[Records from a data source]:
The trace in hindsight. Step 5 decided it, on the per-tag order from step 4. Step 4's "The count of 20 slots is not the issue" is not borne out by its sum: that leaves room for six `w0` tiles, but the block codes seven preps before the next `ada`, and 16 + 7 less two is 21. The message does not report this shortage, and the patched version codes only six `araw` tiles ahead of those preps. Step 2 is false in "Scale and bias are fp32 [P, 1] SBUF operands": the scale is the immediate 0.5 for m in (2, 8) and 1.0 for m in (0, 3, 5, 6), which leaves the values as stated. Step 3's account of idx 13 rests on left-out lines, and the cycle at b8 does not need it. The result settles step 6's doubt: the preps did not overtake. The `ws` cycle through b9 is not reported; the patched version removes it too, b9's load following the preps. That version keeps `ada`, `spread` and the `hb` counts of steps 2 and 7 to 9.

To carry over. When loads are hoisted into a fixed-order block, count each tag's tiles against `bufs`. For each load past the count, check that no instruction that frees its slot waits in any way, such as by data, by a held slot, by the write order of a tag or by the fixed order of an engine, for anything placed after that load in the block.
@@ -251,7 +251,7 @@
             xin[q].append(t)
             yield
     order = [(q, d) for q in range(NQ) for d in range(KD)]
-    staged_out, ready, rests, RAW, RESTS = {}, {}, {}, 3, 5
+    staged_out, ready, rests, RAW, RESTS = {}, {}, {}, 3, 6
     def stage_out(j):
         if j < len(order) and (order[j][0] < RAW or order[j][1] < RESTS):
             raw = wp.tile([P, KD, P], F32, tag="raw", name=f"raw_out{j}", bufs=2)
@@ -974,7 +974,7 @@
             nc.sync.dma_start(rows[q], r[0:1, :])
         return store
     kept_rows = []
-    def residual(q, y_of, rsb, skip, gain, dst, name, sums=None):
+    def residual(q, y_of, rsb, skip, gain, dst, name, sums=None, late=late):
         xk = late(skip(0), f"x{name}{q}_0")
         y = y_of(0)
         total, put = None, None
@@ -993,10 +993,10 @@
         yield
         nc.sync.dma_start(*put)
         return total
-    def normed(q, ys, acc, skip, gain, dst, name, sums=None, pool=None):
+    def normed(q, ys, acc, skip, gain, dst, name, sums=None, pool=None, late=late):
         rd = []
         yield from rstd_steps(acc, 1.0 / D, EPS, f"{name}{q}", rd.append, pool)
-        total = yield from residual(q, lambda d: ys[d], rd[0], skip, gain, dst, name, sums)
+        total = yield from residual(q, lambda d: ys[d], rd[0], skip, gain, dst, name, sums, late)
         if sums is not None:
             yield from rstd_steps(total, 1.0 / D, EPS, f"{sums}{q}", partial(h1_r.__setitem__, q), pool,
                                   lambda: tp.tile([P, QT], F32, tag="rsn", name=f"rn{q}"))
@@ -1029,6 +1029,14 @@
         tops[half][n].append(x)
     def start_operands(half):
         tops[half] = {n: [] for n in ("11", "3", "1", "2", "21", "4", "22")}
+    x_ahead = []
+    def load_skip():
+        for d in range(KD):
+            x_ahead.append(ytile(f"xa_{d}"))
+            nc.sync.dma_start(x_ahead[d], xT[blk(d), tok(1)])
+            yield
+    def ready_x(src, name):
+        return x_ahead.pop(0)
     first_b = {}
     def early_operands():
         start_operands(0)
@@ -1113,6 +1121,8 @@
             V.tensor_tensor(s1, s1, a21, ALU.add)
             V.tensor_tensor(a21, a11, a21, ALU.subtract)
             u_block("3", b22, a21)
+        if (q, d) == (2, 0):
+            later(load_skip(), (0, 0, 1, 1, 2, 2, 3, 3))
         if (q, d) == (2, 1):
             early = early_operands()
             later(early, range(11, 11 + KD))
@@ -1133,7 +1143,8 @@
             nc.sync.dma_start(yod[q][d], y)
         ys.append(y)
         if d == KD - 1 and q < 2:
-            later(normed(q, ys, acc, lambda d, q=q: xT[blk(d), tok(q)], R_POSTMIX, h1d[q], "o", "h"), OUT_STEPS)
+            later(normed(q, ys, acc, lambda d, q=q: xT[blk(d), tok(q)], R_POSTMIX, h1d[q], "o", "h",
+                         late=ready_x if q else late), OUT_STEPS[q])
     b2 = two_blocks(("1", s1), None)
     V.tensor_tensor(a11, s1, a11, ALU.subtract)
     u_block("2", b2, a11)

[What the exercise asks]: Extract all of the data exactly as written.

[Your response]:
The trace in hindsight. Step 5 decided it, on the per-tag order from step 4. Step 4's "The count of 20 slots is not the issue" is not borne out by its sum: that leaves room for six `w0` tiles, but the block codes seven preps before the next `ada`, and 16 + 7 less two is 21. The message does not report this shortage, and the patched version codes only six `araw` tiles ahead of those preps. Step 2 is false in "Scale and bias are fp32 [P, 1] SBUF operands": the scale is the immediate 0.5 for m in (2, 8) and 1.0 for m in (0, 3, 5, 6), which leaves the values as stated. Step 3's account of idx 13 rests on left-out lines, and the cycle at b8 does not need it. The result settles step 6's doubt: the preps did not overtake. The `ws` cycle through b9 is not reported; the patched version removes it too, b9's load following the preps. That version keeps `ada`, `spread` and the `hb` counts of steps 2 and 7 to 9.

To carry over. When loads are hoisted into a fixed-order block, count each tag's tiles against `bufs`. For each load past the count, check that no instruction that frees its slot waits in any way, such as by data, by a held slot, by the write order of a tag or by the fixed order of an engine, for anything placed after that load in the block.
@@ -251,7 +251,7 @@
             xin[q].append(t)
             yield
     order = [(q, d) for q in range(NQ) for d in range(KD)]
-    staged_out, ready, rests, RAW, RESTS = {}, {}, {}, 3, 5
+    staged_out, ready, rests, RAW, RESTS = {}, {}, {}, 3, 6
     def stage_out(j):
         if j < len(order) and (order[j][0] < RAW or order[j][1] < RESTS):
             raw = wp.tile([P, KD, P], F32, tag="raw", name=f"raw_out{j}", bufs=2)
@@ -974,7 +974,7 @@
             nc.sync.dma_start(rows[q], r[0:1, :])
         return store
     kept_rows = []
-    def residual(q, y_of, rsb, skip, gain, dst, name, sums=None):
+    def residual(q, y_of, rsb, skip, gain, dst, name, sums=None, late=late):
         xk = late(skip(0), f"x{name}{q}_0")
         y = y_of(0)
         total, put = None, None
@@ -993,10 +993,10 @@
         yield
         nc.sync.dma_start(*put)
         return total
-    def normed(q, ys, acc, skip, gain, dst, name, sums=None, pool=None):
+    def normed(q, ys, acc, skip, gain, dst, name, sums=None, pool=None, late=late):
         rd = []
         yield from rstd_steps(acc, 1.0 / D, EPS, f"{name}{q}", rd.append, pool)
-        total = yield from residual(q, lambda d: ys[d], rd[0], skip, gain, dst, name, sums)
+        total = yield from residual(q, lambda d: ys[d], rd[0], skip, gain, dst, name, sums, late)
         if sums is not None:
             yield from rstd_steps(total, 1.0 / D, EPS, f"{sums}{q}", partial(h1_r.__setitem__, q), pool,
                                   lambda: tp.tile([P, QT], F32, tag="rsn", name=f"rn{q}"))
@@ -1029,6 +1029,14 @@
         tops[half][n].append(x)
     def start_operands(half):
         tops[half] = {n: [] for n in ("11", "3", "1", "2", "21", "4", "22")}
+    x_ahead = []
+    def load_skip():
+        for d in range(KD):
+            x_ahead.append(ytile(f"xa_{d}"))
+            nc.sync.dma_start(x_ahead[d], xT[blk(d), tok(1)])
+            yield
+    def ready_x(src, name):
+        return x_ahead.pop(0)
     first_b = {}
     def early_operands():
         start_operands(0)
@@ -1113,6 +1121,8 @@
             V.tensor_tensor(s1, s1, a21, ALU.add)
             V.tensor_tensor(a21, a11, a21, ALU.subtract)
             u_block("3", b22, a21)
+        if (q, d) == (2, 0):
+            later(load_skip(), (0, 0, 1, 1, 2, 2, 3, 3))
         if (q, d) == (2, 1):
             early = early_operands()
             later(early, range(11, 11 + KD))
@@ -1133,7 +1143,8 @@
             nc.sync.dma_start(yod[q][d], y)
         ys.append(y)
         if d == KD - 1 and q < 2:
-            later(normed(q, ys, acc, lambda d, q=q: xT[blk(d), tok(q)], R_POSTMIX, h1d[q], "o", "h"), OUT_STEPS)
+            later(normed(q, ys, acc, lambda d, q=q: xT[blk(d), tok(q)], R_POSTMIX, h1d[q], "o", "h",
+                         late=ready_x if q else late), OUT_STEPS[q])
     b2 = two_blocks(("1", s1), None)
     V.tensor_tensor(a11, s1, a11, ALU.subtract)
     u_block("2", b2, a11)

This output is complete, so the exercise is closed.